• _Aim of the exercise_:
From the records below, copy each line in which the string "memory" occurs.

[Data records]
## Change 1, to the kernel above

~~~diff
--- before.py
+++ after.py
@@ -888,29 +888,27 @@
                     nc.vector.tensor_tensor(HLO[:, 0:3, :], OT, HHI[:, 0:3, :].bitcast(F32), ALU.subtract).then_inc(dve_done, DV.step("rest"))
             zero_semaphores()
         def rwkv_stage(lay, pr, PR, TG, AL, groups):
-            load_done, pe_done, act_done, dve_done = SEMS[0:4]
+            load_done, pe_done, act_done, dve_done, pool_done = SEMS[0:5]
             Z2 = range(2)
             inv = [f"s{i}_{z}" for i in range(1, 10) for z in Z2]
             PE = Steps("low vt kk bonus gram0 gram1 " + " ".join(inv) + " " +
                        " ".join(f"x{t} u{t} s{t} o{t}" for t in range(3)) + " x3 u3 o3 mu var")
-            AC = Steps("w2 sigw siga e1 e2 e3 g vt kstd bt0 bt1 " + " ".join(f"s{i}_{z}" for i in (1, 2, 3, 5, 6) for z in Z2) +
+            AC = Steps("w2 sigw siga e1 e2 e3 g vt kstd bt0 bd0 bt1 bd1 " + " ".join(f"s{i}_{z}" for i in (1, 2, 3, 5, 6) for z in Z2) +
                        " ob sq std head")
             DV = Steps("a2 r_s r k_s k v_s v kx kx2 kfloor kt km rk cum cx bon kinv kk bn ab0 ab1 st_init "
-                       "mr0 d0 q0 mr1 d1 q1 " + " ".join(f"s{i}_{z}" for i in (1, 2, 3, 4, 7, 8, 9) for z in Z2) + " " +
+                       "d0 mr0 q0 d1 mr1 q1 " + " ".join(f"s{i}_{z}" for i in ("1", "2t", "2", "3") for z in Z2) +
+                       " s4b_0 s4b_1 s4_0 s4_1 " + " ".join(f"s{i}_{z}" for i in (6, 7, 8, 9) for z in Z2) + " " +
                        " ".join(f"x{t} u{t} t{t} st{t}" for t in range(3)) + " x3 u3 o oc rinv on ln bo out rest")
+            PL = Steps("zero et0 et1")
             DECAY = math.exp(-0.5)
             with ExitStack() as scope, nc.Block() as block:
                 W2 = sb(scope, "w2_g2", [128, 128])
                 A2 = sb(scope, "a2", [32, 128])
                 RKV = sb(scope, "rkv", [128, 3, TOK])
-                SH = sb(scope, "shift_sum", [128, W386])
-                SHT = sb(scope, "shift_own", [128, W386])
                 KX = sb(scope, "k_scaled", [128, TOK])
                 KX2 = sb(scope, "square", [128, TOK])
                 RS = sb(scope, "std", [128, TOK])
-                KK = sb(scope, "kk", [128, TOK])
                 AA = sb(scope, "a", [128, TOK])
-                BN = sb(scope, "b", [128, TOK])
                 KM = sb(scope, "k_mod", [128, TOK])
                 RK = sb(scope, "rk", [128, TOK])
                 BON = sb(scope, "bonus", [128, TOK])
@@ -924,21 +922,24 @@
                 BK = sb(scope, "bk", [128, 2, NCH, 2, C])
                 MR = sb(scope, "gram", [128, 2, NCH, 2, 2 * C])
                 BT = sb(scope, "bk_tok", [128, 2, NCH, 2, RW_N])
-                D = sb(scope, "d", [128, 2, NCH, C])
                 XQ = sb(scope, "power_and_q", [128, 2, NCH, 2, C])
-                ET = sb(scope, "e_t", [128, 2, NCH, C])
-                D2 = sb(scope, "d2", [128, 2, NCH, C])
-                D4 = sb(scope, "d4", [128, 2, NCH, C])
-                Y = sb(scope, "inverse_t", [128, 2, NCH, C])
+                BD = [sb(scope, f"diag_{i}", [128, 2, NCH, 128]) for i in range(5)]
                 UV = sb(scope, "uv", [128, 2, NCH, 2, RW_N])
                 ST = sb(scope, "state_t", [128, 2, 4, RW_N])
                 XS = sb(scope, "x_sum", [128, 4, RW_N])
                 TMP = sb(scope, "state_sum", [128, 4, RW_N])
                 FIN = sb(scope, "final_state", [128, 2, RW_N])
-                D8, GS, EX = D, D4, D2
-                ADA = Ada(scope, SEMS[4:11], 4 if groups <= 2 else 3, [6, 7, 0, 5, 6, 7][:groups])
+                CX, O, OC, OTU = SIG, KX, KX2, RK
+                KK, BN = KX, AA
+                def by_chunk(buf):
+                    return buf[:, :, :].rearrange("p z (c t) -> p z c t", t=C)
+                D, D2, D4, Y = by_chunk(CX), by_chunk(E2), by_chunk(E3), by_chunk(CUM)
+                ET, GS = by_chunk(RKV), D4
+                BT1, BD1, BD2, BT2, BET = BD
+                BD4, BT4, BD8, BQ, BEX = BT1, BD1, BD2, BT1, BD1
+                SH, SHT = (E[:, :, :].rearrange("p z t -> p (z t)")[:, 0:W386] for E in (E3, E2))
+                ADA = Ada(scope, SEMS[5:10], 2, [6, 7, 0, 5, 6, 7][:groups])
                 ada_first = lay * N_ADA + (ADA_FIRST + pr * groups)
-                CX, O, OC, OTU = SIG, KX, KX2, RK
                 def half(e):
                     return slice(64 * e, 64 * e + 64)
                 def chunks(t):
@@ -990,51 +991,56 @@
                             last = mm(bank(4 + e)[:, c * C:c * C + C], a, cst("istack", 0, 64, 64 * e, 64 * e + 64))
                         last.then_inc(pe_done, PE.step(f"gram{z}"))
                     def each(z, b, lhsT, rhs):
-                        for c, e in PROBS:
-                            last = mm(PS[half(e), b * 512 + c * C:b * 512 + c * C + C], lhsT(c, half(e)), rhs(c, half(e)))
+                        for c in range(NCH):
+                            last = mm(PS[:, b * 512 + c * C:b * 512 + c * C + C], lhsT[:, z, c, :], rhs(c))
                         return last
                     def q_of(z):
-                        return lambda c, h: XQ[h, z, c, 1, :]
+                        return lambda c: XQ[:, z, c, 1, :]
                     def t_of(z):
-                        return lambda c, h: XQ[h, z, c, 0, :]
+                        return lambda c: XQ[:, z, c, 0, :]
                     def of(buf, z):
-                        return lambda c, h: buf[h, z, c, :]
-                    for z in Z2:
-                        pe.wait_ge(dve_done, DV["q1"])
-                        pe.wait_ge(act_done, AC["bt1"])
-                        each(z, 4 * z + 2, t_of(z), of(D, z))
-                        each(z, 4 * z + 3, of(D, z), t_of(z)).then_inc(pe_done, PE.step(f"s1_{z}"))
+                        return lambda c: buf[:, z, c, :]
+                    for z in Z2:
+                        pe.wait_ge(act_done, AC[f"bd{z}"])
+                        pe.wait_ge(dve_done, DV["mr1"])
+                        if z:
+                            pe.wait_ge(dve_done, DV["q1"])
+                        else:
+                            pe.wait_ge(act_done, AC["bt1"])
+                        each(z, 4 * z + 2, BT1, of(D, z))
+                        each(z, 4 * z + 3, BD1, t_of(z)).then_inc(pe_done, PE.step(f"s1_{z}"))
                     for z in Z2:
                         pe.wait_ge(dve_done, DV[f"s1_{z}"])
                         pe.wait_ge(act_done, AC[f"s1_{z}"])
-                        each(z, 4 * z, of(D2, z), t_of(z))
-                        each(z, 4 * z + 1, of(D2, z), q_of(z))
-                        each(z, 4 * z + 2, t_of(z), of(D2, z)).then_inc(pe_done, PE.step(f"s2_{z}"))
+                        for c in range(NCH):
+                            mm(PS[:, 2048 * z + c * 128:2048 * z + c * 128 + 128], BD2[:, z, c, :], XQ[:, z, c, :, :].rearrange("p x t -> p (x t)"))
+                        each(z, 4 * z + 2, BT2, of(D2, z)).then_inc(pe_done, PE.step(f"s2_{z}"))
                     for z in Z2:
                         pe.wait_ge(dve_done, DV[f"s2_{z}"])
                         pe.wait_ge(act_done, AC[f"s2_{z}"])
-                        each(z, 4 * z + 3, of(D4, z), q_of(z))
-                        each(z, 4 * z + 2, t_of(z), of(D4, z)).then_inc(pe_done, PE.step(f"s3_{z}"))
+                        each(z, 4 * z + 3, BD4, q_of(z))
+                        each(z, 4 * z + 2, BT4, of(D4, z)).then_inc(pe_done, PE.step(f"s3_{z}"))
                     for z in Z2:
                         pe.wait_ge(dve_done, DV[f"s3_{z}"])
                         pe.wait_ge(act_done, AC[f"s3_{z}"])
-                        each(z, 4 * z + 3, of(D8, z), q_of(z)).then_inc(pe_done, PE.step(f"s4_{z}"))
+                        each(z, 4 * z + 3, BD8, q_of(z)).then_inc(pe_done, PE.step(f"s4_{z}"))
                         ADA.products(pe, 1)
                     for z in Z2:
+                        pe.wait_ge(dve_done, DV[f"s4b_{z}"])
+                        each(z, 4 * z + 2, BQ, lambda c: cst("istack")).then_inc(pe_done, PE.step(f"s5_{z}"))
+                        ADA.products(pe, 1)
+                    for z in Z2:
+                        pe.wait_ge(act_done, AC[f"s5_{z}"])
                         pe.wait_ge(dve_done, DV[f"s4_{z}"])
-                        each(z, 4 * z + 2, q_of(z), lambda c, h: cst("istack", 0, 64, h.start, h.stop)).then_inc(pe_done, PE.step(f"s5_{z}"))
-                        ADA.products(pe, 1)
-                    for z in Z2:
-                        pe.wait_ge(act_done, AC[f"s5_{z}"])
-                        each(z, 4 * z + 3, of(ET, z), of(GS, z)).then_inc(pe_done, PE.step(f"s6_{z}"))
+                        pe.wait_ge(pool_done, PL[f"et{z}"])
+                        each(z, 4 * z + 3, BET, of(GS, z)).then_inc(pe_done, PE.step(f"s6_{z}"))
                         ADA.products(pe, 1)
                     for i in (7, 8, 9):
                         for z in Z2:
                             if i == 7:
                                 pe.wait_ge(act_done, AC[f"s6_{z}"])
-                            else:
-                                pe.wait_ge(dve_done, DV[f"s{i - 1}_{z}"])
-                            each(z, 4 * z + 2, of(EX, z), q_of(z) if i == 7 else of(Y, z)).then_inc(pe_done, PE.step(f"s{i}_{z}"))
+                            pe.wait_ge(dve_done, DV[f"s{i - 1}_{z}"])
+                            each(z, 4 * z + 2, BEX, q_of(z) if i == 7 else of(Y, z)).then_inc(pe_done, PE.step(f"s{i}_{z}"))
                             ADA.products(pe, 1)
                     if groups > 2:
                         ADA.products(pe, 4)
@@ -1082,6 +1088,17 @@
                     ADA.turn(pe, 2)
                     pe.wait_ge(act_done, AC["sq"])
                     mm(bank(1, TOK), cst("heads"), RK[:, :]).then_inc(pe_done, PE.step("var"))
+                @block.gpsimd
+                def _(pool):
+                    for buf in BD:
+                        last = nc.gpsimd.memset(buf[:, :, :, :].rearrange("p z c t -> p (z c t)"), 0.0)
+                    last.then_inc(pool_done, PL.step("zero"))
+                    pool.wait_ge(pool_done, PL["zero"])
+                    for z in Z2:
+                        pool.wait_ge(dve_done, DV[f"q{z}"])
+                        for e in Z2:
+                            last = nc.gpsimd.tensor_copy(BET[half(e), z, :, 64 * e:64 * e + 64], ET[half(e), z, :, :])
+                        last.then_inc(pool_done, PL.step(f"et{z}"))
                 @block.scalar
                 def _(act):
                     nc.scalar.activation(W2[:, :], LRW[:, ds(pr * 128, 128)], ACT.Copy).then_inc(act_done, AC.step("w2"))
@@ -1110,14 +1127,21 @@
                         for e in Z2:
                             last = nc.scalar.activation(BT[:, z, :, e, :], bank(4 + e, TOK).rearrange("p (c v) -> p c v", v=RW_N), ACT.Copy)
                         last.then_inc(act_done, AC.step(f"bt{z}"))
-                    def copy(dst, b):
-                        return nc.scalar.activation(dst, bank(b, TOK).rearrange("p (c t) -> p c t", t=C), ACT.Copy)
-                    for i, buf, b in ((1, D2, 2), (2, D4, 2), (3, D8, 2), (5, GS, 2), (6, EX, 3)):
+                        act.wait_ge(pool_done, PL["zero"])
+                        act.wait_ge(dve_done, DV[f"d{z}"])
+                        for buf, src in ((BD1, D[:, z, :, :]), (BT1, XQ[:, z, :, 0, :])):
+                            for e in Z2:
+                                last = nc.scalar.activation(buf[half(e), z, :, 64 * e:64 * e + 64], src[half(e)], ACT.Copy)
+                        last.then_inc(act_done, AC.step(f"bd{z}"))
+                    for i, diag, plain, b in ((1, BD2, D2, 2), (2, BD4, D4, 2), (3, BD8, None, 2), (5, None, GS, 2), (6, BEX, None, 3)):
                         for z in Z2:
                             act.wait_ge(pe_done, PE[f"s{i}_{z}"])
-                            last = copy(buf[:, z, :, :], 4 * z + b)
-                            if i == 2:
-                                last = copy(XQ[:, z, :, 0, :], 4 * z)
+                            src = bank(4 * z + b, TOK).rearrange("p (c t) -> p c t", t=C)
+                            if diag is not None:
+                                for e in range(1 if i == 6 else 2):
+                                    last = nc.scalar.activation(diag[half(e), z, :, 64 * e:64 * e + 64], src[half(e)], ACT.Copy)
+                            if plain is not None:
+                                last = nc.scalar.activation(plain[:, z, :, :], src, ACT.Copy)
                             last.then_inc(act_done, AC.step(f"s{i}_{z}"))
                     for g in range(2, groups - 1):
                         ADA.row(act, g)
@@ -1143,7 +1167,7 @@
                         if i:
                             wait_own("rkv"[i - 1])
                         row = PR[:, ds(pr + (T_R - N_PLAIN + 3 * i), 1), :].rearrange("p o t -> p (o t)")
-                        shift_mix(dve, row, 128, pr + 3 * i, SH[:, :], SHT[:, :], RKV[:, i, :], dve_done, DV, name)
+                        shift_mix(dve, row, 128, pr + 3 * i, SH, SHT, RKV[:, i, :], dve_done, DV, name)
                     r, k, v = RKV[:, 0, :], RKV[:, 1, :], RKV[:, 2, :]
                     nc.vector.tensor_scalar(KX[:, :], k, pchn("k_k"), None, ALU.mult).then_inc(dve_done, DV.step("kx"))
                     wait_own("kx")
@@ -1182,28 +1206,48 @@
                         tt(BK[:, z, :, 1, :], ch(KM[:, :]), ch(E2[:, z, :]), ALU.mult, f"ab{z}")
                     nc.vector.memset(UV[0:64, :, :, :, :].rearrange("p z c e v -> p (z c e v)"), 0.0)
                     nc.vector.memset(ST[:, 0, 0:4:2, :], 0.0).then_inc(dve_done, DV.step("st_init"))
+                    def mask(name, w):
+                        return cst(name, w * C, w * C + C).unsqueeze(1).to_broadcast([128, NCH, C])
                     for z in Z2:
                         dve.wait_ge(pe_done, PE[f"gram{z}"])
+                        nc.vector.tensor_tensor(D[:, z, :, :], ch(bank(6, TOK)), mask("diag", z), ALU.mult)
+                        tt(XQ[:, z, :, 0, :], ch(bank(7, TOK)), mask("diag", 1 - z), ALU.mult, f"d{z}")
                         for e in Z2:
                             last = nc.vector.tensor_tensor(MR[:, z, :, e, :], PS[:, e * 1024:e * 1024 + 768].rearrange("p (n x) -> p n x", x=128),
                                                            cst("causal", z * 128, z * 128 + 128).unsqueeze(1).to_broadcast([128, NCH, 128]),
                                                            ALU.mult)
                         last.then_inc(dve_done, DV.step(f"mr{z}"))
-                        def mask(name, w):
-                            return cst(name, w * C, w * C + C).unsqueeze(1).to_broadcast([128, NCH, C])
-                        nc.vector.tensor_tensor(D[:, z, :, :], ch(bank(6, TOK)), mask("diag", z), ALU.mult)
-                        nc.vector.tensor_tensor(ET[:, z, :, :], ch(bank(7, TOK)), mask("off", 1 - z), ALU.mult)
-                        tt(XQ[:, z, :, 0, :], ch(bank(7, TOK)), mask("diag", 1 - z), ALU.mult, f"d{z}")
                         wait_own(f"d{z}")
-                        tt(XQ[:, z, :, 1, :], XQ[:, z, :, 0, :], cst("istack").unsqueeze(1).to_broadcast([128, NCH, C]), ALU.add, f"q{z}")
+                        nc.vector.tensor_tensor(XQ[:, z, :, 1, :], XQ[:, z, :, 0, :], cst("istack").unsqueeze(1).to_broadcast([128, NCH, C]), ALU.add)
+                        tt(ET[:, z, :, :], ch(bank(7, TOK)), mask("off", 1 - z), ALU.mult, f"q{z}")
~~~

...

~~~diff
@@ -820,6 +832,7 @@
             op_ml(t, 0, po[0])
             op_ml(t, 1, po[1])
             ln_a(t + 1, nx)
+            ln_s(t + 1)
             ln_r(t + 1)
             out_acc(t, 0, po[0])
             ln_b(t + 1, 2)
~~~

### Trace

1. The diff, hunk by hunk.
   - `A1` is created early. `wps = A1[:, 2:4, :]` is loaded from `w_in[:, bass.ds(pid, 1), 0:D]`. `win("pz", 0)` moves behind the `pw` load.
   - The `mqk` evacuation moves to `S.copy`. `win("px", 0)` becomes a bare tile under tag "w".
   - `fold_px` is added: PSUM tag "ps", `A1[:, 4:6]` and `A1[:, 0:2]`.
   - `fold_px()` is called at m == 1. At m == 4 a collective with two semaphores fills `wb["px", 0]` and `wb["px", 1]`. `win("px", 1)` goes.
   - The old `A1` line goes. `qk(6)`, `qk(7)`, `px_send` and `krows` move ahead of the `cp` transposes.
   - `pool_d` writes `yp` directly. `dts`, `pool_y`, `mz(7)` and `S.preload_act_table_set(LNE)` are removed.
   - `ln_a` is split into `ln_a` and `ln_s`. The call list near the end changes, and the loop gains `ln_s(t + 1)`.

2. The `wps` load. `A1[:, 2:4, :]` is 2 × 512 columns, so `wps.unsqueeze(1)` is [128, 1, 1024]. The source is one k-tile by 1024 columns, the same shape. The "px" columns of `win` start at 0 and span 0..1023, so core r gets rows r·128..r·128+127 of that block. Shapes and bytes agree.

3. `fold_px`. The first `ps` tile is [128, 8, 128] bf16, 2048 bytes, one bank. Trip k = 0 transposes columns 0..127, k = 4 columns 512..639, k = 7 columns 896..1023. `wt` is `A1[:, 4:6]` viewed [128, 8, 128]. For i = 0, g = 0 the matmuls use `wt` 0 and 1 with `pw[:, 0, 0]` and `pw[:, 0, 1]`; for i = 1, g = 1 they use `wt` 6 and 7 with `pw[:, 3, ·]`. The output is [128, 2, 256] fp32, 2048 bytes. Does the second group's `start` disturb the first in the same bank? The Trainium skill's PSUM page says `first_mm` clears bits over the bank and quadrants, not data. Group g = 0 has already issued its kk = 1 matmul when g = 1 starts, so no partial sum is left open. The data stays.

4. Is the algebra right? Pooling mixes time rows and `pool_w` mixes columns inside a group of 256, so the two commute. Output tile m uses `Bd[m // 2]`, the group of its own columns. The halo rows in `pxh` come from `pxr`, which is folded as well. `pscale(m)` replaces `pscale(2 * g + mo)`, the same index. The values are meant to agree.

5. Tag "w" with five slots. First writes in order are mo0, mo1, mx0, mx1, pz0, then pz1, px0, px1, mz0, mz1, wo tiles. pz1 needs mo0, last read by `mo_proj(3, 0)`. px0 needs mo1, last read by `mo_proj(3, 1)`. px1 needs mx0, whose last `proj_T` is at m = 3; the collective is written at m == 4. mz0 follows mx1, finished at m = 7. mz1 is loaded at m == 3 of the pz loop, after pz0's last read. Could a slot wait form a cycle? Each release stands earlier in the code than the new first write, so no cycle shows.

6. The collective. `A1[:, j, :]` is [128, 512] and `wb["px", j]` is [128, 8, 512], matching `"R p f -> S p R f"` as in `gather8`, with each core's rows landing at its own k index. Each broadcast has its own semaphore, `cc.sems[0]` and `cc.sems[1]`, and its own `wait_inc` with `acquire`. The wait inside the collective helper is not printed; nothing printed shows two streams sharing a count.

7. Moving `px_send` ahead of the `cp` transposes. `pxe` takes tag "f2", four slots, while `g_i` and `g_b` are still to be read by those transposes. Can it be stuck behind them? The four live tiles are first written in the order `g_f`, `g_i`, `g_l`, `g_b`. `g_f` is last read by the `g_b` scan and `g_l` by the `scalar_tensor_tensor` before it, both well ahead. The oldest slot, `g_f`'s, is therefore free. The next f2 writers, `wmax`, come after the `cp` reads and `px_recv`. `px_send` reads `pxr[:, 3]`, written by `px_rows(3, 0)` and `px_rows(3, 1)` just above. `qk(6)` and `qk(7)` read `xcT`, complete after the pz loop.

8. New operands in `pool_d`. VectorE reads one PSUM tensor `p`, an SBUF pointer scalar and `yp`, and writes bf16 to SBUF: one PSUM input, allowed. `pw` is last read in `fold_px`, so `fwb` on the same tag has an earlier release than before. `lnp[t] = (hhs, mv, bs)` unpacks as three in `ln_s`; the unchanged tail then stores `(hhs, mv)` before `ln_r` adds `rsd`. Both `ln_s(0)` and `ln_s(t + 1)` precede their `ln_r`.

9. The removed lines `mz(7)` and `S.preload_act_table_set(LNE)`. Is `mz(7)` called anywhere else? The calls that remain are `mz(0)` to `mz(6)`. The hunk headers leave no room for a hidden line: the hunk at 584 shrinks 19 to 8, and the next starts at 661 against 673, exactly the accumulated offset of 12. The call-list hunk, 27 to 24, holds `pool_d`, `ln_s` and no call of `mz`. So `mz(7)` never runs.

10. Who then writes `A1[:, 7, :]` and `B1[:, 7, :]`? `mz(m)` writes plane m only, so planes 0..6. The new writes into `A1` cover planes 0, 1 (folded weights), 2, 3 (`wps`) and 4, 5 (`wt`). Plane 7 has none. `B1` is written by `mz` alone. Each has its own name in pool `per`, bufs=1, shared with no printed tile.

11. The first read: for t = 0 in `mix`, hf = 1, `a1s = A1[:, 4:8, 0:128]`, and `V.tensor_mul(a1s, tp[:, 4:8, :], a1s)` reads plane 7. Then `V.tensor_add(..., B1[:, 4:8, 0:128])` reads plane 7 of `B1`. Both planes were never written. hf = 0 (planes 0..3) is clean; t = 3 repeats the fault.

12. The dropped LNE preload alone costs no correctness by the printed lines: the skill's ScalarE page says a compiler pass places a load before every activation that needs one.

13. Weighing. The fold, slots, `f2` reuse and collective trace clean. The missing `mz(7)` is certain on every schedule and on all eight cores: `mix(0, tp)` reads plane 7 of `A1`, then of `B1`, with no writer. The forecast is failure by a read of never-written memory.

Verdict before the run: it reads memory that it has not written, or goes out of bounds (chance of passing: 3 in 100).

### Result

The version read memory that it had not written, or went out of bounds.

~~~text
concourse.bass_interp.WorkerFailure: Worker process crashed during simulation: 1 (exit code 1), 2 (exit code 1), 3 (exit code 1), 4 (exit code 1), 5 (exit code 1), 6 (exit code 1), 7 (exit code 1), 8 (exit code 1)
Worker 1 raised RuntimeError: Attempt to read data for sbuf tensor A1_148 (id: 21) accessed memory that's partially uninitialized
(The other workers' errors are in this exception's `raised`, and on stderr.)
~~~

• _Answer space_:
13. Weighing. The fold, slots, `f2` reuse and collective trace clean. The missing `mz(7)` is certain on every schedule and on all eight cores: `mix(0, tp)` reads plane 7 of `A1`, then of `B1`, with no writer. The forecast is failure by a read of never-written memory.
Verdict before the run: it reads memory that it has not written, or goes out of bounds (chance of passing: 3 in 100).
The version read memory that it had not written, or went out of bounds.
Worker 1 raised RuntimeError: Attempt to read data for sbuf tensor A1_148 (id: 21) accessed memory that's partially uninitialized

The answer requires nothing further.